What is required: Your answer should be each line of the entries that contains the word "memset", copied in full.

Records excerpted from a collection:
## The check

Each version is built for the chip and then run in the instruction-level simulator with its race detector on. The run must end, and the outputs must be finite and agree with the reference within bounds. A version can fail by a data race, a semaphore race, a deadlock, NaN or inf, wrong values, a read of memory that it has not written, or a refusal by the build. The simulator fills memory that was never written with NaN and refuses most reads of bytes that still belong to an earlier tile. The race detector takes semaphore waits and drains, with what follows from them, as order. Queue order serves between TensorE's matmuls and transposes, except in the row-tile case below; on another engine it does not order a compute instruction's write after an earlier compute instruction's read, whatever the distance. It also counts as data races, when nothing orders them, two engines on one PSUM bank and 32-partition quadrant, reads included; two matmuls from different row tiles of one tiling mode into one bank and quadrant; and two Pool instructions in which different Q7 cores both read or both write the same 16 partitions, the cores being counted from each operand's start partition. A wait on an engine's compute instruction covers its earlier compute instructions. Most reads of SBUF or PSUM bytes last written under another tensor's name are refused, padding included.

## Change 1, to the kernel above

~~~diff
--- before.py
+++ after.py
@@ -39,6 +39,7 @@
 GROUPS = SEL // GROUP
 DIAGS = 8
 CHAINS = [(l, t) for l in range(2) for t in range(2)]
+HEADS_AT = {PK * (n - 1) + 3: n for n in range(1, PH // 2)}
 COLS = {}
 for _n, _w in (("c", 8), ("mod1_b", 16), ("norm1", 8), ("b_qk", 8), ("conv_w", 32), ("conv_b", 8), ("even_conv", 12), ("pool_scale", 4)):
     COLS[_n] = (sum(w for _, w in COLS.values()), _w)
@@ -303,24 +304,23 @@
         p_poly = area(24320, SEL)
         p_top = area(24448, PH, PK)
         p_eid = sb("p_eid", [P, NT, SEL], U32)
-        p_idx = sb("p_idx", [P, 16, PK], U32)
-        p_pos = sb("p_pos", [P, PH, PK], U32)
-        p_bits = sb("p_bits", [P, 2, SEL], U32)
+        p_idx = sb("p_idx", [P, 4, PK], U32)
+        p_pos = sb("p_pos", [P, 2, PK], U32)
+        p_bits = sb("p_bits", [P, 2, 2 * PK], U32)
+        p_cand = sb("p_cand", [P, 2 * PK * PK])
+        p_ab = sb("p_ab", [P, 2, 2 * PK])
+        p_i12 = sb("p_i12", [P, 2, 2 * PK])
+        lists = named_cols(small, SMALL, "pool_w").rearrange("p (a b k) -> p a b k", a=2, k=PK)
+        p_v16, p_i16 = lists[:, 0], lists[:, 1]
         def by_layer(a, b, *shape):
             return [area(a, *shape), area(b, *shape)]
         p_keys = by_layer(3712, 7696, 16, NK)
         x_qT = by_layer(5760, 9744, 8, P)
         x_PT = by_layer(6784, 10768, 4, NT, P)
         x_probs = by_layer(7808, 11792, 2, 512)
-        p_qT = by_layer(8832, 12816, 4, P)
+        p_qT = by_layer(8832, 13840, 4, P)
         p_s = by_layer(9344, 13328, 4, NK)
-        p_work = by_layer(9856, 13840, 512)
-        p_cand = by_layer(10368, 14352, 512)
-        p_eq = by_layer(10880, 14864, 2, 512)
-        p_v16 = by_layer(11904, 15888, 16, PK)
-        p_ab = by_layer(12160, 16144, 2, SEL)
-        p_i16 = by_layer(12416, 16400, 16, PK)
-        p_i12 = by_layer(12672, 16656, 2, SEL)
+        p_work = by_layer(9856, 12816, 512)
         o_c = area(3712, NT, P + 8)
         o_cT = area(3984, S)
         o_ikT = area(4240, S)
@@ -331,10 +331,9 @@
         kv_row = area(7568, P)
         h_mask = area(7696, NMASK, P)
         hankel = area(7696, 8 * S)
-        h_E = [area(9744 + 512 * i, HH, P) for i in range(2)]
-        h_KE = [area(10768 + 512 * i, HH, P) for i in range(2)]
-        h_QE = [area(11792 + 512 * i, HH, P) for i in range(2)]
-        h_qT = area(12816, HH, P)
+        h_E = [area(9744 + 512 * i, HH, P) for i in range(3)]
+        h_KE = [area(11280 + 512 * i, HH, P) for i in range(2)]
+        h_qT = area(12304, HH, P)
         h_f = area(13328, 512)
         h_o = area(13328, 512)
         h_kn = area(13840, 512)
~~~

--

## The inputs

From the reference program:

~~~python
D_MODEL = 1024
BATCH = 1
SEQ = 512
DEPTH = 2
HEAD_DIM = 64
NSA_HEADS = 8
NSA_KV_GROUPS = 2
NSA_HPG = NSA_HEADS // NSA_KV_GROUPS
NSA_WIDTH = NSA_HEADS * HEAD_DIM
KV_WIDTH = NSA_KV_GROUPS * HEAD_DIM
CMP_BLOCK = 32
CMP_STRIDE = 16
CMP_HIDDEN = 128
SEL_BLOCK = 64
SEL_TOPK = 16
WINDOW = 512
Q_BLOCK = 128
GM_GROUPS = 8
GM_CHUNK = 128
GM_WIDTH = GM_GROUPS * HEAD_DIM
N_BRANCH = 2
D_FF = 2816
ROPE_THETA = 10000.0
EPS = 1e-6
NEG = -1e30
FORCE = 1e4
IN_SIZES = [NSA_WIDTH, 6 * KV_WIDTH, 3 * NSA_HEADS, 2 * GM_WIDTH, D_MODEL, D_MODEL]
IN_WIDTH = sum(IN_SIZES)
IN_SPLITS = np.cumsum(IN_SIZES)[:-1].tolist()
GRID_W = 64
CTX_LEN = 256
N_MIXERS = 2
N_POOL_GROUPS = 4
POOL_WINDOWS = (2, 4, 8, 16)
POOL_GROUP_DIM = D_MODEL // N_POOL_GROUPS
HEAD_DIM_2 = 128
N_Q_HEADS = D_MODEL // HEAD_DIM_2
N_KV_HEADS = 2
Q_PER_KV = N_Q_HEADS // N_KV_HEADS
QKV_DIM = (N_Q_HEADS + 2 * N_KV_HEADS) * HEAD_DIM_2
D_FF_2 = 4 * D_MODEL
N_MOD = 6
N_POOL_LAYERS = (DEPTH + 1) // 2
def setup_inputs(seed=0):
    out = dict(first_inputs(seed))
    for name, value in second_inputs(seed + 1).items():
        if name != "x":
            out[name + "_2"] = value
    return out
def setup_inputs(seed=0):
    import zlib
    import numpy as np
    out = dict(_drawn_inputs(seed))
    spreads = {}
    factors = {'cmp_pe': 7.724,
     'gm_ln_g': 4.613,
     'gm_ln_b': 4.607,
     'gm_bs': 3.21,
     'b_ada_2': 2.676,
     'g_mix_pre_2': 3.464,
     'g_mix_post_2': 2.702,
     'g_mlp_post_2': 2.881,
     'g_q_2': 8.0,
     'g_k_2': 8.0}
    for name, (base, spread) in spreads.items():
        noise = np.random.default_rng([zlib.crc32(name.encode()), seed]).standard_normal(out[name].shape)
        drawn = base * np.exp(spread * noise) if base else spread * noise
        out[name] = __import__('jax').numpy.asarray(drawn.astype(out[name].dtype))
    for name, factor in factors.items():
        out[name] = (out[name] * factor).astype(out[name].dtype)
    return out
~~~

* * *

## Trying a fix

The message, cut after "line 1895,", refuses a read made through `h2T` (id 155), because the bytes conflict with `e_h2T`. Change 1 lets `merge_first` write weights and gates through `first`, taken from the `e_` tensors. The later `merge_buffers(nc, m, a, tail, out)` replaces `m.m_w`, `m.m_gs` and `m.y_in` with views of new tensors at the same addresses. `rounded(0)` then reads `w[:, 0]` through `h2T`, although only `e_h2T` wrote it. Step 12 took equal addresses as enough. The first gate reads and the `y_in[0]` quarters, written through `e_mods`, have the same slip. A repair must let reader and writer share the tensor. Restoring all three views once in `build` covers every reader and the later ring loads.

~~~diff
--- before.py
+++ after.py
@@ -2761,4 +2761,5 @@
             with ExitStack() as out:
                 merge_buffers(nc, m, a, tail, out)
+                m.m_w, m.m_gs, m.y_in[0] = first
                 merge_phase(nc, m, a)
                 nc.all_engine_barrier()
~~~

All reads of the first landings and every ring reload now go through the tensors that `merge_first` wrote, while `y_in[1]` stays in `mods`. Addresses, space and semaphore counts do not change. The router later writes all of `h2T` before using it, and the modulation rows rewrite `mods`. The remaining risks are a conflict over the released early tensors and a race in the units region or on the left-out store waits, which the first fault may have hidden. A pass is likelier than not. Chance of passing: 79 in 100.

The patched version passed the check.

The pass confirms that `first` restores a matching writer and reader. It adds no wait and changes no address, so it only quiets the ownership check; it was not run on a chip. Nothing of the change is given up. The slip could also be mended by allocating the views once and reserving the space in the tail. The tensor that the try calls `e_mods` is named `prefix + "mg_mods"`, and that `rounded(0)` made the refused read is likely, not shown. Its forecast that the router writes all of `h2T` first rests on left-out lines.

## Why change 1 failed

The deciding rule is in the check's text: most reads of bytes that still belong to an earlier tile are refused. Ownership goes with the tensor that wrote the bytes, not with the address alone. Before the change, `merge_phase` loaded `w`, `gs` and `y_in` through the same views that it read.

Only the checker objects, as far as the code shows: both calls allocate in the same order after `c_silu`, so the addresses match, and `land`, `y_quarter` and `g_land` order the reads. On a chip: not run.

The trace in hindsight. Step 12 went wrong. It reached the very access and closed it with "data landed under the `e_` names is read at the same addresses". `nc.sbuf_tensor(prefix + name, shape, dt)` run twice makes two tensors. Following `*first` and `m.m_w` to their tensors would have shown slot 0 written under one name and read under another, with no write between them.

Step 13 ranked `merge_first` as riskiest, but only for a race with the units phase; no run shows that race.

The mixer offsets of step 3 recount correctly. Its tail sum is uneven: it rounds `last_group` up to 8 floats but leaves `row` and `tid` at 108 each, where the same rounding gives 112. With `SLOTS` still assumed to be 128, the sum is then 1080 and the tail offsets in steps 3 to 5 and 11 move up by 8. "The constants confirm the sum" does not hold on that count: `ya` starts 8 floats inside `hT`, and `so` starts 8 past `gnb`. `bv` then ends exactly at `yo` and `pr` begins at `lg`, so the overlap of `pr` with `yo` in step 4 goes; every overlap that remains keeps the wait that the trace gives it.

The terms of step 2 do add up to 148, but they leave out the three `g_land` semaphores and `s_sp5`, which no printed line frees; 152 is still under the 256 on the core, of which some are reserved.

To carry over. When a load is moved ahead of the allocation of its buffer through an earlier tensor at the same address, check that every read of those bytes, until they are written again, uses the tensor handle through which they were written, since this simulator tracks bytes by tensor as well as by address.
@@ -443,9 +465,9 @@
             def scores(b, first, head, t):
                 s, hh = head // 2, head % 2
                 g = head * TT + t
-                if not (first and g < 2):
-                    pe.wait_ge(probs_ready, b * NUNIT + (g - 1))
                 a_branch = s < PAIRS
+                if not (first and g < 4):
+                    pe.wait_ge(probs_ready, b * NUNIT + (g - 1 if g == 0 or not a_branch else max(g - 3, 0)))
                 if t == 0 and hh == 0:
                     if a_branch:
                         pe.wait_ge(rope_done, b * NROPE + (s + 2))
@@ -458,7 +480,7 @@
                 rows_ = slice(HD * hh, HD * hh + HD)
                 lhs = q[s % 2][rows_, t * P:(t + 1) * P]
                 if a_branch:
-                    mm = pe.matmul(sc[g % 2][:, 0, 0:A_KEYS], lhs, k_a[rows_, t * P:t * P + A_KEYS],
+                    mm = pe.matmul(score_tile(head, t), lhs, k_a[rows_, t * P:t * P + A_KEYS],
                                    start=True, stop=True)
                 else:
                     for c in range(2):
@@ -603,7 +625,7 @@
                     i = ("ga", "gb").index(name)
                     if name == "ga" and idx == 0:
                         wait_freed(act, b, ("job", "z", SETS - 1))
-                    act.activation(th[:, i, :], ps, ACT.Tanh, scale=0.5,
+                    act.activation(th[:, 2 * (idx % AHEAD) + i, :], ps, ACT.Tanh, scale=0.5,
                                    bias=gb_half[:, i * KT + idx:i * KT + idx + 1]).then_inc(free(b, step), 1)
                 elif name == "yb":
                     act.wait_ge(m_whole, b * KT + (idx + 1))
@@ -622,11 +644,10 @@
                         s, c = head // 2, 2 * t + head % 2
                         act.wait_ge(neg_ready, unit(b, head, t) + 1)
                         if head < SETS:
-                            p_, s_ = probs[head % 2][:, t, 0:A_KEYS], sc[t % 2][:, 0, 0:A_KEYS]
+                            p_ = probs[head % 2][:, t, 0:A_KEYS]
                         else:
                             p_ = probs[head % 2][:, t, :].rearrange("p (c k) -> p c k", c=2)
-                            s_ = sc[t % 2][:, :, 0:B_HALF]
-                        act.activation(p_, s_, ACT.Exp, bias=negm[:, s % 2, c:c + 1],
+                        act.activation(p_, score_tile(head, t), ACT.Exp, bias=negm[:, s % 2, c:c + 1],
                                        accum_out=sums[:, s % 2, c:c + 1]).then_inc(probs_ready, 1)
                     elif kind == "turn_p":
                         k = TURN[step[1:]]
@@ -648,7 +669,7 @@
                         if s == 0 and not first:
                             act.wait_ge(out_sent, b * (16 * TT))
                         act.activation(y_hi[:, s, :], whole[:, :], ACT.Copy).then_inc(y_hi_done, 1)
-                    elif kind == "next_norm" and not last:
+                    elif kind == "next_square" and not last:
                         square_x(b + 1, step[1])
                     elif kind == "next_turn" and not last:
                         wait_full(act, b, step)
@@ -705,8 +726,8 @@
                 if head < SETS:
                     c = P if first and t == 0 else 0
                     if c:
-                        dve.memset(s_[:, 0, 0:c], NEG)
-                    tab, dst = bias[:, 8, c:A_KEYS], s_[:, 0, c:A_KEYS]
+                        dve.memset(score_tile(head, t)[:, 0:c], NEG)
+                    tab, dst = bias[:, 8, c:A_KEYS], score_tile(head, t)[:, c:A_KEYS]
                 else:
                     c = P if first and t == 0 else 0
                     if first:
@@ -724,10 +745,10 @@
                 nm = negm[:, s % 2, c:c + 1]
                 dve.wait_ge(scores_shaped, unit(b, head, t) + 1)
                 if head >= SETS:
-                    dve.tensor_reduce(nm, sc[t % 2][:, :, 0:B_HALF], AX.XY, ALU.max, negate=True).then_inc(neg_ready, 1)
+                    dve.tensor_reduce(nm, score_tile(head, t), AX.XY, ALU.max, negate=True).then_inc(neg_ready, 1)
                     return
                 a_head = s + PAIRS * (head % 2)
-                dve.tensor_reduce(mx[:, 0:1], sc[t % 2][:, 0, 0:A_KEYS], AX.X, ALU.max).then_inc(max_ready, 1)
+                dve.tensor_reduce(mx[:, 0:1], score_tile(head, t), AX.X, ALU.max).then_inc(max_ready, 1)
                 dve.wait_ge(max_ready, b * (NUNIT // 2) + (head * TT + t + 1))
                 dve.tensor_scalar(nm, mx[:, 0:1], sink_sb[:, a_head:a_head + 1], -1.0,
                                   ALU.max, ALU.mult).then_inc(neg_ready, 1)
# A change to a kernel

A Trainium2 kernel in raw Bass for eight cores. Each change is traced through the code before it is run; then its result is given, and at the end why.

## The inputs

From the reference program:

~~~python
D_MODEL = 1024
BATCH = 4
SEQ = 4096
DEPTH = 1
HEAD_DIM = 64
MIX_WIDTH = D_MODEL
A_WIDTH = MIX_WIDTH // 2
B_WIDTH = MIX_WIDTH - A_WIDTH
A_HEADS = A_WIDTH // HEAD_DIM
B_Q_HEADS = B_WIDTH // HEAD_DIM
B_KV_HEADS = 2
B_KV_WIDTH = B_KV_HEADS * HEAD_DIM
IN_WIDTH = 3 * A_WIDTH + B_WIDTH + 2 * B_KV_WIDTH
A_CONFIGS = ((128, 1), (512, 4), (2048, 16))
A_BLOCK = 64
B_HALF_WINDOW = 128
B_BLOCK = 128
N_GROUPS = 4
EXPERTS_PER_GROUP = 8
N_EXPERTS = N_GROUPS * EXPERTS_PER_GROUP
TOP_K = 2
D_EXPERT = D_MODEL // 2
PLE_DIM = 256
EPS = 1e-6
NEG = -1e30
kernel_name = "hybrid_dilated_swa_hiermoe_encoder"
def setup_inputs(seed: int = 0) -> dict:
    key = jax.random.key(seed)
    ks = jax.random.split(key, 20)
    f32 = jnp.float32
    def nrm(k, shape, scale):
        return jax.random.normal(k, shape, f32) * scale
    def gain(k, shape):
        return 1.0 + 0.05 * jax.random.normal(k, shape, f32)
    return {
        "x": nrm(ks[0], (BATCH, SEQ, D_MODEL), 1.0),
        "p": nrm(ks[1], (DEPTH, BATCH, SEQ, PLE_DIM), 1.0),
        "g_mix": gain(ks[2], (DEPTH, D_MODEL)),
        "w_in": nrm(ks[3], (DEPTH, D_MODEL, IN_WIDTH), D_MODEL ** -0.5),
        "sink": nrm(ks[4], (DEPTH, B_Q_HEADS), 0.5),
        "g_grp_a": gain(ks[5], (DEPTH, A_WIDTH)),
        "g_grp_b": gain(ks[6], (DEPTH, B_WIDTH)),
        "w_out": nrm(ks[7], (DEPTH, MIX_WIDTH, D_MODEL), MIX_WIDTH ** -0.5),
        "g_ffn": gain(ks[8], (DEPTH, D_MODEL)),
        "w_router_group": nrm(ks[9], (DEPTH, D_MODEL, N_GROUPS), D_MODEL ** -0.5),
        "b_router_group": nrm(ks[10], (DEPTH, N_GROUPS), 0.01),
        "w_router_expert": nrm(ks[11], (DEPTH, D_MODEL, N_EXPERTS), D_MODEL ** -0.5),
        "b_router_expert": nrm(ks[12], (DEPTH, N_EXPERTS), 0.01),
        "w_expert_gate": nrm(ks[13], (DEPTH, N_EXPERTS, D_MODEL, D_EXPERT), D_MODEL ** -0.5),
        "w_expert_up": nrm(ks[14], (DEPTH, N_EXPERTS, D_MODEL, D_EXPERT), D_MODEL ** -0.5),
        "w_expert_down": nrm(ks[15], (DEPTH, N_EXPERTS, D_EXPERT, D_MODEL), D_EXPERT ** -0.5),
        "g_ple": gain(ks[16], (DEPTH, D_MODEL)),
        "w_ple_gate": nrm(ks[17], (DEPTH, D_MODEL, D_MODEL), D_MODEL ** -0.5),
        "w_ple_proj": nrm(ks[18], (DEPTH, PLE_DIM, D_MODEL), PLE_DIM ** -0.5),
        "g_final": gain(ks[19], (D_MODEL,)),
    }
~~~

Expected answer:
-                        dve.memset(s_[:, 0, 0:c], NEG)
+                        dve.memset(score_tile(head, t)[:, 0:c], NEG)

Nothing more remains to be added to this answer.